Records excerpted from a collection
--

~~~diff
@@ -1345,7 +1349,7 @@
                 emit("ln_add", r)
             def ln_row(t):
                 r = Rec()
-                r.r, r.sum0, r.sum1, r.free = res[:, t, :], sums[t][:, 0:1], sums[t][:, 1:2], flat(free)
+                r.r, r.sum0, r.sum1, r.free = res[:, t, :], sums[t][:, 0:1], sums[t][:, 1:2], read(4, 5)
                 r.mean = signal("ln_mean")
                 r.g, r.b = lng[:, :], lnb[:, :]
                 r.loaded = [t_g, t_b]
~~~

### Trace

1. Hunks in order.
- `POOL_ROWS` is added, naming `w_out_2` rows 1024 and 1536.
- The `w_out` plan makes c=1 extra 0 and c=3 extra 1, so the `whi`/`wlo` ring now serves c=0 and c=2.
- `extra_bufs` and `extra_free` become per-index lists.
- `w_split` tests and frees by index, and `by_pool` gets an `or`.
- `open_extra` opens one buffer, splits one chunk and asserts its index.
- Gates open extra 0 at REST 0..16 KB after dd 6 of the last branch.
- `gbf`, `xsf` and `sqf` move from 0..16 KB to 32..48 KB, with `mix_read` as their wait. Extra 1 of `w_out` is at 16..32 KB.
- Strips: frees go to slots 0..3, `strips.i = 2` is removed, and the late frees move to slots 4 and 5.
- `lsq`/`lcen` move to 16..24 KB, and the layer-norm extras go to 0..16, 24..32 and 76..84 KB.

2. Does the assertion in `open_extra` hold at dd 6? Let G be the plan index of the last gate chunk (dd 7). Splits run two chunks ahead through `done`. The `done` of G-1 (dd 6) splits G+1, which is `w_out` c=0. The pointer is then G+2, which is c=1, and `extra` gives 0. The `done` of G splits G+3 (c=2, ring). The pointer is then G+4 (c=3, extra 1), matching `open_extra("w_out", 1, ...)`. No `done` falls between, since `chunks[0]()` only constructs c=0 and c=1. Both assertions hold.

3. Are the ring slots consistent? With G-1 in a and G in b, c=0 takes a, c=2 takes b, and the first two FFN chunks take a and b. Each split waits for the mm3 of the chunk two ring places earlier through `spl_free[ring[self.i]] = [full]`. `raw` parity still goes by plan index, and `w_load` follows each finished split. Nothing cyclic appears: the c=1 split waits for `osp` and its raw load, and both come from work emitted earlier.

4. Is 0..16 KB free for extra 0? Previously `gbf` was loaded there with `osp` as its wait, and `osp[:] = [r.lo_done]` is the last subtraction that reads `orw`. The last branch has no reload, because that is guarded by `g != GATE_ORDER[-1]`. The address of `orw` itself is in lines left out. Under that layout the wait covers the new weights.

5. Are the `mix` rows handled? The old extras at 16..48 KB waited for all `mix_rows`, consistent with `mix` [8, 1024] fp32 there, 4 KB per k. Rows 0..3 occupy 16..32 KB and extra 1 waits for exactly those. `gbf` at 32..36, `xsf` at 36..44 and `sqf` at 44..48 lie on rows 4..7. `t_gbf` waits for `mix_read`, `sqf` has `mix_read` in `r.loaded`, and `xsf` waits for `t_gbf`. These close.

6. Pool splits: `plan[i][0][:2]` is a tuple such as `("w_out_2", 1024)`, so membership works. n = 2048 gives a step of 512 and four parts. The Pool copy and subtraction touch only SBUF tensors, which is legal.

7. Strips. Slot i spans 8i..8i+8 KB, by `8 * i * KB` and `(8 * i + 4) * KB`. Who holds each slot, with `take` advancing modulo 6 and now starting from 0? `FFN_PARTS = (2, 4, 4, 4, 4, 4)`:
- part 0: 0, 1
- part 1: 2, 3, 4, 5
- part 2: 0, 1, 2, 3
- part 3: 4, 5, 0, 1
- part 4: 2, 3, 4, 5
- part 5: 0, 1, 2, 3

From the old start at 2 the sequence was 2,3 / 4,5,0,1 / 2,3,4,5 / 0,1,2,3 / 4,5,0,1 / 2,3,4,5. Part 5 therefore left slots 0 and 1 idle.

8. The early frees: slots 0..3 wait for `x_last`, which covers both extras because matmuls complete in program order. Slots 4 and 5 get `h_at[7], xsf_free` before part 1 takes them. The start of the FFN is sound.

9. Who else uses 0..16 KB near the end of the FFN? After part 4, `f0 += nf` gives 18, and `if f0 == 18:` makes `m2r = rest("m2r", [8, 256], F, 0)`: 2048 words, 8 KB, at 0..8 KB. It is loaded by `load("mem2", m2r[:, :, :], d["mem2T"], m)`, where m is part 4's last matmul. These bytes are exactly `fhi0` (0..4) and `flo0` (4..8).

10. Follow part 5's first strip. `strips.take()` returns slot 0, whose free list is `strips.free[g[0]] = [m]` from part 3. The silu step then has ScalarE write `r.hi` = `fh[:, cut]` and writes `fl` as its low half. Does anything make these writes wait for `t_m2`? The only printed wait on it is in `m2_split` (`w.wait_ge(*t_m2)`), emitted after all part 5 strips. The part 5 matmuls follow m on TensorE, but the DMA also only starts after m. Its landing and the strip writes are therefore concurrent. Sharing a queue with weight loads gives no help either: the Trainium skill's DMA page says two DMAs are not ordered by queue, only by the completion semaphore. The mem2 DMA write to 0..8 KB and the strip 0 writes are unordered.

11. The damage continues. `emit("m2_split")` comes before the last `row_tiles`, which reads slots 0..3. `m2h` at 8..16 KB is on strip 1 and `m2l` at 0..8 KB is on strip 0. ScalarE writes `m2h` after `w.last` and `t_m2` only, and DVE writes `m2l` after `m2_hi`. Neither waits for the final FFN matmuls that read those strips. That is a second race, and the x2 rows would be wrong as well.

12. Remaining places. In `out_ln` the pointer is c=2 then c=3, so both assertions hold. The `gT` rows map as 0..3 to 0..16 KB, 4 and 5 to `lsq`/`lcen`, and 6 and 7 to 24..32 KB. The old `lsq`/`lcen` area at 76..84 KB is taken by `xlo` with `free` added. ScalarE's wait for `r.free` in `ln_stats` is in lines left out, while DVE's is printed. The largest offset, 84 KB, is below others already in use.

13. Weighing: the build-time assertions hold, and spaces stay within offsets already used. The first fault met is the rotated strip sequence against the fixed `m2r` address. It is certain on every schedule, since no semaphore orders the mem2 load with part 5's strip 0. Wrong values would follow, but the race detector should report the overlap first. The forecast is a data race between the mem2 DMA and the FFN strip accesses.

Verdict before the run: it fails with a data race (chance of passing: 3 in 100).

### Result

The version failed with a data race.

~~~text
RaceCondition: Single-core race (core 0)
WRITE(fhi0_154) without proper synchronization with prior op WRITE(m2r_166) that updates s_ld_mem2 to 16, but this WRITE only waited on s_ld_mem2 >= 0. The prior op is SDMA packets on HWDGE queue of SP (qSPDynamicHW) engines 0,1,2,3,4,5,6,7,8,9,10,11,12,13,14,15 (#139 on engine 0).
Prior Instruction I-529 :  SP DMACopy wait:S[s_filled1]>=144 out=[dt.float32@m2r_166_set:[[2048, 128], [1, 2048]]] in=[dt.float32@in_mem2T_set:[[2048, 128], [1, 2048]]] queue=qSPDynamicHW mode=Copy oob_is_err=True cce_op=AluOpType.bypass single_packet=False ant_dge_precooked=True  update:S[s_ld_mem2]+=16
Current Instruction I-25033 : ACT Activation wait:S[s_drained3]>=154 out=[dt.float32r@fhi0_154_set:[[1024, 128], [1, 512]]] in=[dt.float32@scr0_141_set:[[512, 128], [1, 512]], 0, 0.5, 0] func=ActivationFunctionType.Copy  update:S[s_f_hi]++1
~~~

--

WHAT IS EXPECTED.
The lines that mention the word "move" should be pulled from the records above.

ANSWER TO THE EXERCISE.
- `gbf`, `xsf` and `sqf` move from 0..16 KB to 32..48 KB, with `mix_read` as their wait. Extra 1 of `w_out` is at 16..32 KB.
- Strips: frees go to slots 0..3, `strips.i = 2` is removed, and the late frees move to slots 4 and 5.
- `lsq`/`lcen` move to 16..24 KB, and the layer-norm extras go to 0..16, 24..32 and 76..84 KB.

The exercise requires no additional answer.